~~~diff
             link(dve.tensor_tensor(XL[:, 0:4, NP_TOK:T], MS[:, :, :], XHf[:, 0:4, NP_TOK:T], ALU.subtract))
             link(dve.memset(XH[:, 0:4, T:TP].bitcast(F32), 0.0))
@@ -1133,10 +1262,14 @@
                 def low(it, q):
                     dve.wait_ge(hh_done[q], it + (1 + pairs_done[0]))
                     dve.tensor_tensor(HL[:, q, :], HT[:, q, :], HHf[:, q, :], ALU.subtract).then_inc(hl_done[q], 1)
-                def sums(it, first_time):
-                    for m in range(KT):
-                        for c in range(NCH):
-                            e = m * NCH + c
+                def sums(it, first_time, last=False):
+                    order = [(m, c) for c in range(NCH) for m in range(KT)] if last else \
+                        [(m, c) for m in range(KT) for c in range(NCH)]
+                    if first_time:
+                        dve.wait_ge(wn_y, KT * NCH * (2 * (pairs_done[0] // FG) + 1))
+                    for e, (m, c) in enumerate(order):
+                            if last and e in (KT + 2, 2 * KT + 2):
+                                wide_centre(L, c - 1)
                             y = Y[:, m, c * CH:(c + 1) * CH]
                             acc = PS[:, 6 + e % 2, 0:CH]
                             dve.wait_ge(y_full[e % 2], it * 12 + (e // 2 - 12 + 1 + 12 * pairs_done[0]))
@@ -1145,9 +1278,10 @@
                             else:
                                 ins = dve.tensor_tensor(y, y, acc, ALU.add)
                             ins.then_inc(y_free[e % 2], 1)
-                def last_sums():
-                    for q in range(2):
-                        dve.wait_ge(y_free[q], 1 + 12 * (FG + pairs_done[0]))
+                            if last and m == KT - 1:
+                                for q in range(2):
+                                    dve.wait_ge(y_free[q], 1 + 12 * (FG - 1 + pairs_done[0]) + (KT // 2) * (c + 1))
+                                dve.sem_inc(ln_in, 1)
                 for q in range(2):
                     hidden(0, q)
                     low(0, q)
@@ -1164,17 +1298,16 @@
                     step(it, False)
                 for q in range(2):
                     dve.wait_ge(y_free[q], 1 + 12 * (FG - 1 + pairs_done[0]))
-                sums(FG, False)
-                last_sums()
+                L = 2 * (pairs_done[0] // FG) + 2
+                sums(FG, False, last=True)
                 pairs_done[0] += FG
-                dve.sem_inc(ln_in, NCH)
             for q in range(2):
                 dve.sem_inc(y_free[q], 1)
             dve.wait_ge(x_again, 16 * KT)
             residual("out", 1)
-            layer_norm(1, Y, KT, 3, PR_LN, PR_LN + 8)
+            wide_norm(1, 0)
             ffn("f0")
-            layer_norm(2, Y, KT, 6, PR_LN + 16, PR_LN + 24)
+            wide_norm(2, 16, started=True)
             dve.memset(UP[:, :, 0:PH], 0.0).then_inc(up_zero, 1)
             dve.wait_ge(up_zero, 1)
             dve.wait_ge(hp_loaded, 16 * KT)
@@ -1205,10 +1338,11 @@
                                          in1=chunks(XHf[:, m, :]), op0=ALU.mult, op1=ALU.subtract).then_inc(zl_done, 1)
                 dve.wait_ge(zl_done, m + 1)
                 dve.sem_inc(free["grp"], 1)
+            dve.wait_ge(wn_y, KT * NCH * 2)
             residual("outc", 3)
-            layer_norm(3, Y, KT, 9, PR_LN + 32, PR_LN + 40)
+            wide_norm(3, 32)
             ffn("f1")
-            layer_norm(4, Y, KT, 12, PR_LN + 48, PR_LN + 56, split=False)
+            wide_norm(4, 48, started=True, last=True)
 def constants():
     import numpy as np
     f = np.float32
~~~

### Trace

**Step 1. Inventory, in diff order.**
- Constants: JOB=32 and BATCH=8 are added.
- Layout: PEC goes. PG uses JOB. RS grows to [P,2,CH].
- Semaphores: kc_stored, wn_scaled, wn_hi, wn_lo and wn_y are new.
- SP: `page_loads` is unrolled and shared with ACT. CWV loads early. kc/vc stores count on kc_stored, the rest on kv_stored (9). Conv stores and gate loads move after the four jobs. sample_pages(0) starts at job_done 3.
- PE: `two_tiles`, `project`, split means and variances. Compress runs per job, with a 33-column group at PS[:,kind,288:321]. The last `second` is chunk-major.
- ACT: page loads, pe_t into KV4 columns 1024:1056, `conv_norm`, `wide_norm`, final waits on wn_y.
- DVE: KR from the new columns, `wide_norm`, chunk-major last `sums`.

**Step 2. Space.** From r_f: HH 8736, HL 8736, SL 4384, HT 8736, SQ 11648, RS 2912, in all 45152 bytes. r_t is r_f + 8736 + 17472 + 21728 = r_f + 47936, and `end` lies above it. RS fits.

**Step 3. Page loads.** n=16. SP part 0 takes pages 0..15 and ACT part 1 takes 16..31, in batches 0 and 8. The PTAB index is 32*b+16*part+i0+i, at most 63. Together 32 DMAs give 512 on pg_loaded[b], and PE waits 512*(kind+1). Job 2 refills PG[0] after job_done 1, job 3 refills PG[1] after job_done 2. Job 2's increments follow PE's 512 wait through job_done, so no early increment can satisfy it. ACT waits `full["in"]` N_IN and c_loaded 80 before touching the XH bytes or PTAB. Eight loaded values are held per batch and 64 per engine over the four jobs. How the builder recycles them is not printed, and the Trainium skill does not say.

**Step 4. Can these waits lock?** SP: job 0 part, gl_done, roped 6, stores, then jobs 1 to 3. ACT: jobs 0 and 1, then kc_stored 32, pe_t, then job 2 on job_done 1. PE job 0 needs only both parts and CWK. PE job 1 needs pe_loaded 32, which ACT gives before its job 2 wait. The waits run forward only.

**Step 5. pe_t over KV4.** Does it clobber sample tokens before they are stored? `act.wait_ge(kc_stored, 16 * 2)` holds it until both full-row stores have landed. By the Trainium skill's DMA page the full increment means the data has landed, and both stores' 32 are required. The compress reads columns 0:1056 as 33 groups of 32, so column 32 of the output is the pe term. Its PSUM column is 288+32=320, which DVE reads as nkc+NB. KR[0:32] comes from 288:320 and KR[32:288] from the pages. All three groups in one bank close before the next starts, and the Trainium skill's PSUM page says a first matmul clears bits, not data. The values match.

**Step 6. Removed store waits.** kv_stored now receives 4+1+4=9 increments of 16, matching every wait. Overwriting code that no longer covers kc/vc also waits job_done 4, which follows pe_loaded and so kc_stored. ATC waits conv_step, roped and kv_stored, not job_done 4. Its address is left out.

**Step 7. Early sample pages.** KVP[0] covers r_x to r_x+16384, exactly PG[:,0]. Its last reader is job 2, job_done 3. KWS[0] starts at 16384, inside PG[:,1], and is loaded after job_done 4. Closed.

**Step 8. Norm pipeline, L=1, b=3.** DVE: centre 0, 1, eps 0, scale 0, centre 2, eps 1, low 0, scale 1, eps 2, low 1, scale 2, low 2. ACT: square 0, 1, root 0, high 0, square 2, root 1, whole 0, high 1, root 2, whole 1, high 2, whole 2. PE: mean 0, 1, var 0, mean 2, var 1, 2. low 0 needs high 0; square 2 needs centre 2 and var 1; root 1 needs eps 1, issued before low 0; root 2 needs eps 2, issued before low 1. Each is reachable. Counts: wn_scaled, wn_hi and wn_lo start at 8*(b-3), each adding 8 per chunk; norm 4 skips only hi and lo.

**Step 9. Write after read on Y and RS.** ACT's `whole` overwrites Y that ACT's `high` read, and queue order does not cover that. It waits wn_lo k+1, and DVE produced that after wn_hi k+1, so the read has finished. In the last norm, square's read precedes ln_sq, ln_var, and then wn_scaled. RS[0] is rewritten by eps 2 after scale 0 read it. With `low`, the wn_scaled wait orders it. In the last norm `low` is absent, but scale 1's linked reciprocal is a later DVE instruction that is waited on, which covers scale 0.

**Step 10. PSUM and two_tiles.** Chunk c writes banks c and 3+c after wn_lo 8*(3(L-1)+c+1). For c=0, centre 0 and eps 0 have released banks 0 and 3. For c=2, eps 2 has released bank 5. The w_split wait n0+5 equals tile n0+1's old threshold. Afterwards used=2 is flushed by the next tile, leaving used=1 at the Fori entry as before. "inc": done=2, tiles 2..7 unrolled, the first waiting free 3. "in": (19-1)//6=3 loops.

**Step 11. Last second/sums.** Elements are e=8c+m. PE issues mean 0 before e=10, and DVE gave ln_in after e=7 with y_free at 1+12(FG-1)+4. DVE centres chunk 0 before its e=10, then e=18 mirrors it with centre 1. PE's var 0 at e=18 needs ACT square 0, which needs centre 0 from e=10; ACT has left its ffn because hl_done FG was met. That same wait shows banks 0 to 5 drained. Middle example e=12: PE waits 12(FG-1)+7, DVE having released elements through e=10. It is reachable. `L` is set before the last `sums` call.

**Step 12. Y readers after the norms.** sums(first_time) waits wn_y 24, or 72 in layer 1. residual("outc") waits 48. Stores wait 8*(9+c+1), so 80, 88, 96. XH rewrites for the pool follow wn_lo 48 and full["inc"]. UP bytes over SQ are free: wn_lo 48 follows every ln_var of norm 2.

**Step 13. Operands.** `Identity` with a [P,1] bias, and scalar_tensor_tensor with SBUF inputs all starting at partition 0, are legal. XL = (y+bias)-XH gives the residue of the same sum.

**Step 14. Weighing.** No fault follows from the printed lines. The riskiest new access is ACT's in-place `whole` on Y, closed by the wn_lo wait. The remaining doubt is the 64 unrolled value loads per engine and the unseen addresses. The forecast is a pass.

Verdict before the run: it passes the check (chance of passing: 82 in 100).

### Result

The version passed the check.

···

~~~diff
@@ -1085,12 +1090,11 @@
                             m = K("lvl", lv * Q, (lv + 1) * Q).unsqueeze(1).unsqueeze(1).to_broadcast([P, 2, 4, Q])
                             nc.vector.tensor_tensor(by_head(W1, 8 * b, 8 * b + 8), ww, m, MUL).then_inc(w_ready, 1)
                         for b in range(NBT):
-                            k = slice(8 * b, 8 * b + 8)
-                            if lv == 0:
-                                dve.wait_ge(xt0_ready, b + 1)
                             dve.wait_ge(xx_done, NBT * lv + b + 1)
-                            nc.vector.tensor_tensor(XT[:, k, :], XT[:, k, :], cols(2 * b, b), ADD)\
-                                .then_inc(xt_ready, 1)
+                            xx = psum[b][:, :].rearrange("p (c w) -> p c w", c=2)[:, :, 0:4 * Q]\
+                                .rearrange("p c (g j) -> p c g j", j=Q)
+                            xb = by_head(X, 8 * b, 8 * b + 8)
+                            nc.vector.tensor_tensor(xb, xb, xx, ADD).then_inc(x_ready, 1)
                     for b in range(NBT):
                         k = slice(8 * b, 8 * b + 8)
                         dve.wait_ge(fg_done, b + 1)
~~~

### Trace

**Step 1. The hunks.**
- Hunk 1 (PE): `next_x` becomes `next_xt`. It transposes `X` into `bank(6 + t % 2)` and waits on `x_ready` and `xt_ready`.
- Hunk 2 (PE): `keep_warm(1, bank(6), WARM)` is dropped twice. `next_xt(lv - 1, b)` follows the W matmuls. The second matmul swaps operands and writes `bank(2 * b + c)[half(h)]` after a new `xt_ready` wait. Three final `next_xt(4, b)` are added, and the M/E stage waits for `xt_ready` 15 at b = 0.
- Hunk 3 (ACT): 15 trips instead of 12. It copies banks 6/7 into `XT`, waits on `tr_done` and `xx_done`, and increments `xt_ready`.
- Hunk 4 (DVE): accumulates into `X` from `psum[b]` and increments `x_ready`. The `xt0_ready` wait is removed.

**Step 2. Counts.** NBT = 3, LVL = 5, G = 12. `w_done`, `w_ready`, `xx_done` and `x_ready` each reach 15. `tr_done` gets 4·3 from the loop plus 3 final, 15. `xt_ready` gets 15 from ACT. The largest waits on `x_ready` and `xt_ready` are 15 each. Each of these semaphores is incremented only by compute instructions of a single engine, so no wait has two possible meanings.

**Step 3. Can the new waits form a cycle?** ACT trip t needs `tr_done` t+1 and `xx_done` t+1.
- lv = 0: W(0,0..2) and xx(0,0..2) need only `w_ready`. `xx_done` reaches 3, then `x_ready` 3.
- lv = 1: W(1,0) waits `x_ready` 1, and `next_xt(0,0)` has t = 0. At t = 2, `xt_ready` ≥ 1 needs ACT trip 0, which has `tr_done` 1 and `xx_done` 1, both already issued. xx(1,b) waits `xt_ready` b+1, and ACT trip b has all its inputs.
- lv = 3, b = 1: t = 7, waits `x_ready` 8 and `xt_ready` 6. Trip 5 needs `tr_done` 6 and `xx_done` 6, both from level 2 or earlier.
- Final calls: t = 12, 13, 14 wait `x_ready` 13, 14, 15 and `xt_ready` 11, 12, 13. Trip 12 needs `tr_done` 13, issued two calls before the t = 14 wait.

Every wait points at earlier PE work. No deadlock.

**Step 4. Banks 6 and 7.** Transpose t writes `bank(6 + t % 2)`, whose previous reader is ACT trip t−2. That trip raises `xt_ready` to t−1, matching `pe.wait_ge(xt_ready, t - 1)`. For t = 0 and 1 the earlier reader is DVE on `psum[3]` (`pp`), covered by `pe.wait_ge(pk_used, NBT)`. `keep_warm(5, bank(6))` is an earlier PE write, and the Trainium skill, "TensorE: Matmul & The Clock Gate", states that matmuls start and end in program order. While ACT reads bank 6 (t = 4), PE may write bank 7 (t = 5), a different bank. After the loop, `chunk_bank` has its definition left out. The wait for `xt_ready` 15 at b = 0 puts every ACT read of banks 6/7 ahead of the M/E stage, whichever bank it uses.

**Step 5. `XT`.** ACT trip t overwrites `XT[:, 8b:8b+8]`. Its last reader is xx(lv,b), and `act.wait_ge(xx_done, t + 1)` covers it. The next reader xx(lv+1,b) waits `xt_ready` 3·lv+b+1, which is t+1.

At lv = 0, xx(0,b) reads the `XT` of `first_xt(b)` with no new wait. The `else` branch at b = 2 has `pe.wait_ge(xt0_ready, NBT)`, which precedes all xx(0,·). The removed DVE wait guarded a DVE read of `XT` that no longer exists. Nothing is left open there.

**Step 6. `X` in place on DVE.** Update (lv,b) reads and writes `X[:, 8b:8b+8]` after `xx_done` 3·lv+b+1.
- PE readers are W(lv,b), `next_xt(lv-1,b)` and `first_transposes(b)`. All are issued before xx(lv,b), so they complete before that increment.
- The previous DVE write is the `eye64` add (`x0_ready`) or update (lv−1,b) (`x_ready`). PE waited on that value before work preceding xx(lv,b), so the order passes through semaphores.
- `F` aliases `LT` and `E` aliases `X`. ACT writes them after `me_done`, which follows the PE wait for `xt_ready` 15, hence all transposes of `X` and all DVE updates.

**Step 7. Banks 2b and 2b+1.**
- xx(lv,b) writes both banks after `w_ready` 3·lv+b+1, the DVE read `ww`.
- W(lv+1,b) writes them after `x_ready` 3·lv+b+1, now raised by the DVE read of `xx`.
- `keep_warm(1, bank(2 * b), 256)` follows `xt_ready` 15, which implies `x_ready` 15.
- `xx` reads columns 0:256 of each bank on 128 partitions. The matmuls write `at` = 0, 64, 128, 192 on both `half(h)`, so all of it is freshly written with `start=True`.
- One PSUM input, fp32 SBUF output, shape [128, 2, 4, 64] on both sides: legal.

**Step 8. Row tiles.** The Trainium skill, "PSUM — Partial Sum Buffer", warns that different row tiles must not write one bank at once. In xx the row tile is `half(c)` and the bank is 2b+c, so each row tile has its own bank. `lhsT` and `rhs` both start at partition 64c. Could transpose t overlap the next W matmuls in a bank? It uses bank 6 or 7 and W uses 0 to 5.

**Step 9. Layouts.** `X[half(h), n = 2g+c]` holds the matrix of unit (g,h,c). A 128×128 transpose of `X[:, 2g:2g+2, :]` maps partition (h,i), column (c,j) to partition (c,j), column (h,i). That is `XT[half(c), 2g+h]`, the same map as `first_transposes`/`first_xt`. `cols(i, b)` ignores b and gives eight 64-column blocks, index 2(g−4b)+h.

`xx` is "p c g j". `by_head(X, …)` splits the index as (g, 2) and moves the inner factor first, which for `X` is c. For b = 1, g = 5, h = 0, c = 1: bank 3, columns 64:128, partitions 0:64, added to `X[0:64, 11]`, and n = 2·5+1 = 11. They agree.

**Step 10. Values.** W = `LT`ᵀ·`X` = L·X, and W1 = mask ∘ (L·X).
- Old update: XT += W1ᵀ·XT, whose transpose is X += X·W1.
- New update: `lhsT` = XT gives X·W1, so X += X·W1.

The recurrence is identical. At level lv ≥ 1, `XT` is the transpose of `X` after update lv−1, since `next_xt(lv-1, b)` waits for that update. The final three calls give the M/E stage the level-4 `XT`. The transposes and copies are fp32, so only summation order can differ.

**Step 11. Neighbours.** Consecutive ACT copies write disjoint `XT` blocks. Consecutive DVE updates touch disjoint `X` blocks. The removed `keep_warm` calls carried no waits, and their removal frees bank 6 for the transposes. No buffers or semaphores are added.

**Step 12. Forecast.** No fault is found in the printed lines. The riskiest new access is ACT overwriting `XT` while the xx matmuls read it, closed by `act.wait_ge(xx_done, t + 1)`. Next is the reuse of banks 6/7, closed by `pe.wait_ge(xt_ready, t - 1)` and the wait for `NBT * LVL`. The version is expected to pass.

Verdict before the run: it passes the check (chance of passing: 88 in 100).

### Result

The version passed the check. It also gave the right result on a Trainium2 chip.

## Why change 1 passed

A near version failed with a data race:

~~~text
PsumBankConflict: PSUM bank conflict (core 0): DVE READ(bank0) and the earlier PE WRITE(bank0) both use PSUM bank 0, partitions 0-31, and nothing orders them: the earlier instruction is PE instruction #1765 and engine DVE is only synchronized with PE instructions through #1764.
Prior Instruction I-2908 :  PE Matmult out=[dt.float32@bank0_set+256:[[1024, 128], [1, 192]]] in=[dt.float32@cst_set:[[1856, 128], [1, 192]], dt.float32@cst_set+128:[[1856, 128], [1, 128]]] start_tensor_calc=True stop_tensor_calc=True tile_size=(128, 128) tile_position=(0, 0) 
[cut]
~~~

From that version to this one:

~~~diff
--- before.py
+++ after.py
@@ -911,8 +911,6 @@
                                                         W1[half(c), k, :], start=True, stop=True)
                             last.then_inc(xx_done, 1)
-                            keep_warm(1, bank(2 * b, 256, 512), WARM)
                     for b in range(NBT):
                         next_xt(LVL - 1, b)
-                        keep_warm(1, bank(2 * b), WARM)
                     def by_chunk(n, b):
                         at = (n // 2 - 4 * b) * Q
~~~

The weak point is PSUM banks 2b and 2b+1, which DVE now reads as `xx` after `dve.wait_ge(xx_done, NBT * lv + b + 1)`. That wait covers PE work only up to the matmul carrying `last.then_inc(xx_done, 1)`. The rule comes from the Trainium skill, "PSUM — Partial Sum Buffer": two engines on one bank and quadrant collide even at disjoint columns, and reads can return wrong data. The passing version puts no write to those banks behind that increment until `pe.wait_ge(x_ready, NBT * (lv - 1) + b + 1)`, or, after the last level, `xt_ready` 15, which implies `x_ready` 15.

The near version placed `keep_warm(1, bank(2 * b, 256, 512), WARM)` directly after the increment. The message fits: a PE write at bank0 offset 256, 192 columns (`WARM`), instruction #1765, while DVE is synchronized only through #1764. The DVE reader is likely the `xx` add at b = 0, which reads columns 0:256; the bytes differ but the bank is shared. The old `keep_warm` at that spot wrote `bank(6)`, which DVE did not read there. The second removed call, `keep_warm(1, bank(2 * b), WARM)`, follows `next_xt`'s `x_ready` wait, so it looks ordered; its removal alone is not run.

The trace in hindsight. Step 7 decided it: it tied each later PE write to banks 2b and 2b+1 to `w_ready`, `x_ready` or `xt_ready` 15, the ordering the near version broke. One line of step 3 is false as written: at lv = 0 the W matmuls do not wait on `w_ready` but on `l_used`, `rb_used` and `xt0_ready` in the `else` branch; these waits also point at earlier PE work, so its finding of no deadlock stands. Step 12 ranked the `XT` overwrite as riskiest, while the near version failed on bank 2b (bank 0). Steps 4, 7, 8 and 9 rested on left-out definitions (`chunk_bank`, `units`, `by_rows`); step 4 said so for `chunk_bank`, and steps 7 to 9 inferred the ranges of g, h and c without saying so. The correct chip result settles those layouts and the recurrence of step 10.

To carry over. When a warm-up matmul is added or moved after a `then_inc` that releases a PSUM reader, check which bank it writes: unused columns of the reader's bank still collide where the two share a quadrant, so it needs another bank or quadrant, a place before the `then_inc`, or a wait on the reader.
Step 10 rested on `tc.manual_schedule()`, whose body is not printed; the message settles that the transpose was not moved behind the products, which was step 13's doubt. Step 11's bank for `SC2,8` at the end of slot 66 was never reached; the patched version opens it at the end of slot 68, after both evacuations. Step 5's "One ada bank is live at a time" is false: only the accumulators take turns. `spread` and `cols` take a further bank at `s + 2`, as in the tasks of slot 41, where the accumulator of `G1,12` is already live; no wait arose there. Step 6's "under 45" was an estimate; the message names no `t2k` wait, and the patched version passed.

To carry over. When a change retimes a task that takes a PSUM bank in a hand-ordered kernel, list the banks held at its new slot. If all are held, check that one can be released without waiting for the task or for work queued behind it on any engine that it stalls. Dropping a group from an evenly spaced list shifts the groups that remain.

···

Search the listing for "into" and show every line where it occurs.

§ YOUR SOLUTION:
- ACT: page loads, pe_t into KV4 columns 1024:1056, `conv_norm`, `wide_norm`, final waits on wn_y.
- Hunk 1 (PE): `next_x` becomes `next_xt`. It transposes `X` into `bank(6 + t % 2)` and waits on `x_ready` and `xt_ready`.
- Hunk 3 (ACT): 15 trips instead of 12. It copies banks 6/7 into `XT`, waits on `tr_done` and `xx_done`, and increments `xt_ready`.
- Hunk 4 (DVE): accumulates into `X` from `psum[b]` and increments `x_ready`. The `xt0_ready` wait is removed.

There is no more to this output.